-- Data to examine follows --

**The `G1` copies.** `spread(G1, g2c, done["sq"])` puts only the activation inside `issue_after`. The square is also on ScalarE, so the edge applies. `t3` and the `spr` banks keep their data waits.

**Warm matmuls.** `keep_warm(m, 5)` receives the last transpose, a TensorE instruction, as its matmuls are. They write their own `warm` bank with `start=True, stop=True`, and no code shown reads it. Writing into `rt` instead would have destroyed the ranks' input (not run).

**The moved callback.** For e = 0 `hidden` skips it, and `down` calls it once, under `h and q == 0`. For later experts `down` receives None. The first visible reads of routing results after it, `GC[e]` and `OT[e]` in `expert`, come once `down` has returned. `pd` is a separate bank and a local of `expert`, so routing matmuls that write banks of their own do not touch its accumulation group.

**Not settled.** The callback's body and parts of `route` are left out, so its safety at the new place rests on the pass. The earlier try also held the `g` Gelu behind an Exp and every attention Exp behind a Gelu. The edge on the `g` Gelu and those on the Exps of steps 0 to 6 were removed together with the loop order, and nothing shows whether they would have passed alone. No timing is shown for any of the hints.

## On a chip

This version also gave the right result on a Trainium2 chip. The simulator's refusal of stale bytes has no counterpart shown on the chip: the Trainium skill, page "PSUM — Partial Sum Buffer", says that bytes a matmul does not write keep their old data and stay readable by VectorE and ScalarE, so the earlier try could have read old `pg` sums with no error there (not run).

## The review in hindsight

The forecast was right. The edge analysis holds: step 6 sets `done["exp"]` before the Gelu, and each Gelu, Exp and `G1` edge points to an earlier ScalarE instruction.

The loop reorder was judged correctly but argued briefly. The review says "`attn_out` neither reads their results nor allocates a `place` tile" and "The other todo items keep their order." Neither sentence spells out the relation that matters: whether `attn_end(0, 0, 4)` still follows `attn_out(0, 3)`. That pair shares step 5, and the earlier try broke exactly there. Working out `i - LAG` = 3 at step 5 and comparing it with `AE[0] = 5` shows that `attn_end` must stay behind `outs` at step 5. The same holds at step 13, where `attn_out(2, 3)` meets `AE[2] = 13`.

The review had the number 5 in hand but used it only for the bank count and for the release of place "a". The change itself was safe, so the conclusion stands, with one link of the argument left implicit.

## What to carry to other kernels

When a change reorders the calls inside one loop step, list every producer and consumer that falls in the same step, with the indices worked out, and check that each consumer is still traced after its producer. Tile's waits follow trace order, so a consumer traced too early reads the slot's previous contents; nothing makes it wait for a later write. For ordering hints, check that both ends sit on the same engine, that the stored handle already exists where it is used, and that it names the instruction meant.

-- Data to examine concluded --
-- Data to examine follows --

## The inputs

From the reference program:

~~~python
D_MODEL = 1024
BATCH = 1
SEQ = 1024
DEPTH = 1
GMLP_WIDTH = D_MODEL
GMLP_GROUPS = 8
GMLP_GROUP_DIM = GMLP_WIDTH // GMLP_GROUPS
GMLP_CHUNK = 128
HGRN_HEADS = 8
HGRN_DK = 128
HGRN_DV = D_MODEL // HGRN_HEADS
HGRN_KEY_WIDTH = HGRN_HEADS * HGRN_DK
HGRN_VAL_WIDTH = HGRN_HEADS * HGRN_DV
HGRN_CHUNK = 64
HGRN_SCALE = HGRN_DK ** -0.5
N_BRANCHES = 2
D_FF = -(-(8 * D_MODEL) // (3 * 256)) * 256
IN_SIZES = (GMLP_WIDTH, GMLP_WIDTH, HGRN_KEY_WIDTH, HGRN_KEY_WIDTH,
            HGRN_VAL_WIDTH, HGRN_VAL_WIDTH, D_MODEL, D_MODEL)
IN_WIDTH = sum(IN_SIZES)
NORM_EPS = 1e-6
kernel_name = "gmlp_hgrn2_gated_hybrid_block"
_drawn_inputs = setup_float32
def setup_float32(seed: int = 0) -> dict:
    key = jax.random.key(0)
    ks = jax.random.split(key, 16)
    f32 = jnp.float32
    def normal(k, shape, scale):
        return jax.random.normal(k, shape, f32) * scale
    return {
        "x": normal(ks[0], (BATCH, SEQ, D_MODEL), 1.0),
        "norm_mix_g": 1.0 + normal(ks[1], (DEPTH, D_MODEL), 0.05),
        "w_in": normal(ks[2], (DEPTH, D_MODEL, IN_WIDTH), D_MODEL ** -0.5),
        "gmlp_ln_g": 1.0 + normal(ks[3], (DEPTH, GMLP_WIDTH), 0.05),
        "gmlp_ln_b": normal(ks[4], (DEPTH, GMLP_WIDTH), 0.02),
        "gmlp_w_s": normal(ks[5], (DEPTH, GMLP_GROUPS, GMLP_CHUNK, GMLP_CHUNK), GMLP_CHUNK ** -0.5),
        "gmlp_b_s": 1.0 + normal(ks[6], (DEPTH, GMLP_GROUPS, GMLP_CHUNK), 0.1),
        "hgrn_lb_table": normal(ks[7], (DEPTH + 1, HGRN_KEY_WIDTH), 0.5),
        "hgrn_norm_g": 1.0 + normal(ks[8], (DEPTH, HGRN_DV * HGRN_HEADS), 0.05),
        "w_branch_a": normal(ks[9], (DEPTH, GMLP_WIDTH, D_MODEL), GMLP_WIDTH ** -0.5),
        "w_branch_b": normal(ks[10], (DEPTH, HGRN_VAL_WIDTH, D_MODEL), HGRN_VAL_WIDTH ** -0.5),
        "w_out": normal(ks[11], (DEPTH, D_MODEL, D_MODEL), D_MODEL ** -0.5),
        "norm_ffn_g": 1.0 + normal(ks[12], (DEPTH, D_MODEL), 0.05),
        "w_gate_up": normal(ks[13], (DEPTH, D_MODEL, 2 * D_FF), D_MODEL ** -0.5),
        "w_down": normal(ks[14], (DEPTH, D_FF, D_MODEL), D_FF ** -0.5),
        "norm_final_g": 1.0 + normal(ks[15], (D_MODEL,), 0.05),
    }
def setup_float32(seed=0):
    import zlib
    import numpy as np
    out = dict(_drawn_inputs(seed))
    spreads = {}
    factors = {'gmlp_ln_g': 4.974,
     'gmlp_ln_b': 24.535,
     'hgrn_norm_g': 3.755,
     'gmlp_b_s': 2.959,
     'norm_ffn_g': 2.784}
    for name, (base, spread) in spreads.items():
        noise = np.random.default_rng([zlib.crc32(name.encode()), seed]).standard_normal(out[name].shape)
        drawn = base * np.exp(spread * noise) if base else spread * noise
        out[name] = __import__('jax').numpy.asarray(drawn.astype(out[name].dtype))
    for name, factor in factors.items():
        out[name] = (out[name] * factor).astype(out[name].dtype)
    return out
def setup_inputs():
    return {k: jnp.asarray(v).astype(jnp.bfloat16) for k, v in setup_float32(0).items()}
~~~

-- Data to examine concluded --
-- Data to examine follows --

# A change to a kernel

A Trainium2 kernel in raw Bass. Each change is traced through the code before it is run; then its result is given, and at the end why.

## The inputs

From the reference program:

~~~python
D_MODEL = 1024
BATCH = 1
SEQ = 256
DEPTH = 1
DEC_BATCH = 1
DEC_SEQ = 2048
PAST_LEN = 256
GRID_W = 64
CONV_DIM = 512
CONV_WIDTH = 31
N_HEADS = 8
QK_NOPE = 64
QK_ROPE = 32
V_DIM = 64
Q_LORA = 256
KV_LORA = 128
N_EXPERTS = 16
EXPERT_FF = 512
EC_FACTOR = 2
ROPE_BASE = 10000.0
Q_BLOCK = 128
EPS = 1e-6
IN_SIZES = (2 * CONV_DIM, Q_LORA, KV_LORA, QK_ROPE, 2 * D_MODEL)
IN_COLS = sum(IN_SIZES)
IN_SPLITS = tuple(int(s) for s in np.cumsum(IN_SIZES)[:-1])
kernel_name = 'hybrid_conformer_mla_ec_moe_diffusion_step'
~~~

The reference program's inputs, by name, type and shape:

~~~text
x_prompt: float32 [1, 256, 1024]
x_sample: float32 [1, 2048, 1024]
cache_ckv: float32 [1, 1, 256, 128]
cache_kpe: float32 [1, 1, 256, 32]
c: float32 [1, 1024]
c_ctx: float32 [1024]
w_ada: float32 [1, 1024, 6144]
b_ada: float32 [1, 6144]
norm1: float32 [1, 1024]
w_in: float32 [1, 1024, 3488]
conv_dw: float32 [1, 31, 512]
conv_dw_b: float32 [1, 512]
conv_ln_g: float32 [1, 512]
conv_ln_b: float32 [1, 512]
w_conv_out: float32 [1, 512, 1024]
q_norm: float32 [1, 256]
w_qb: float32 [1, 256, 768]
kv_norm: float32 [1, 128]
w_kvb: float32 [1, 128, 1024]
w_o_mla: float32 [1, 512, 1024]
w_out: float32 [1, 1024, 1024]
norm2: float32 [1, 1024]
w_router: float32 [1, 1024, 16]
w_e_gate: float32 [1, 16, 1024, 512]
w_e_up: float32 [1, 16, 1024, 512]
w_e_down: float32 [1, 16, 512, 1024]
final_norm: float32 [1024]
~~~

-- Data to examine concluded --

If a line in the data above holds the string "before", report that line.

__Task result__
The forecast was right. The edge analysis holds: step 6 sets `done["exp"]` before the Gelu, and each Gelu, Exp and `G1` edge points to an earlier ScalarE instruction.
A Trainium2 kernel in raw Bass. Each change is traced through the code before it is run; then its result is given, and at the end why.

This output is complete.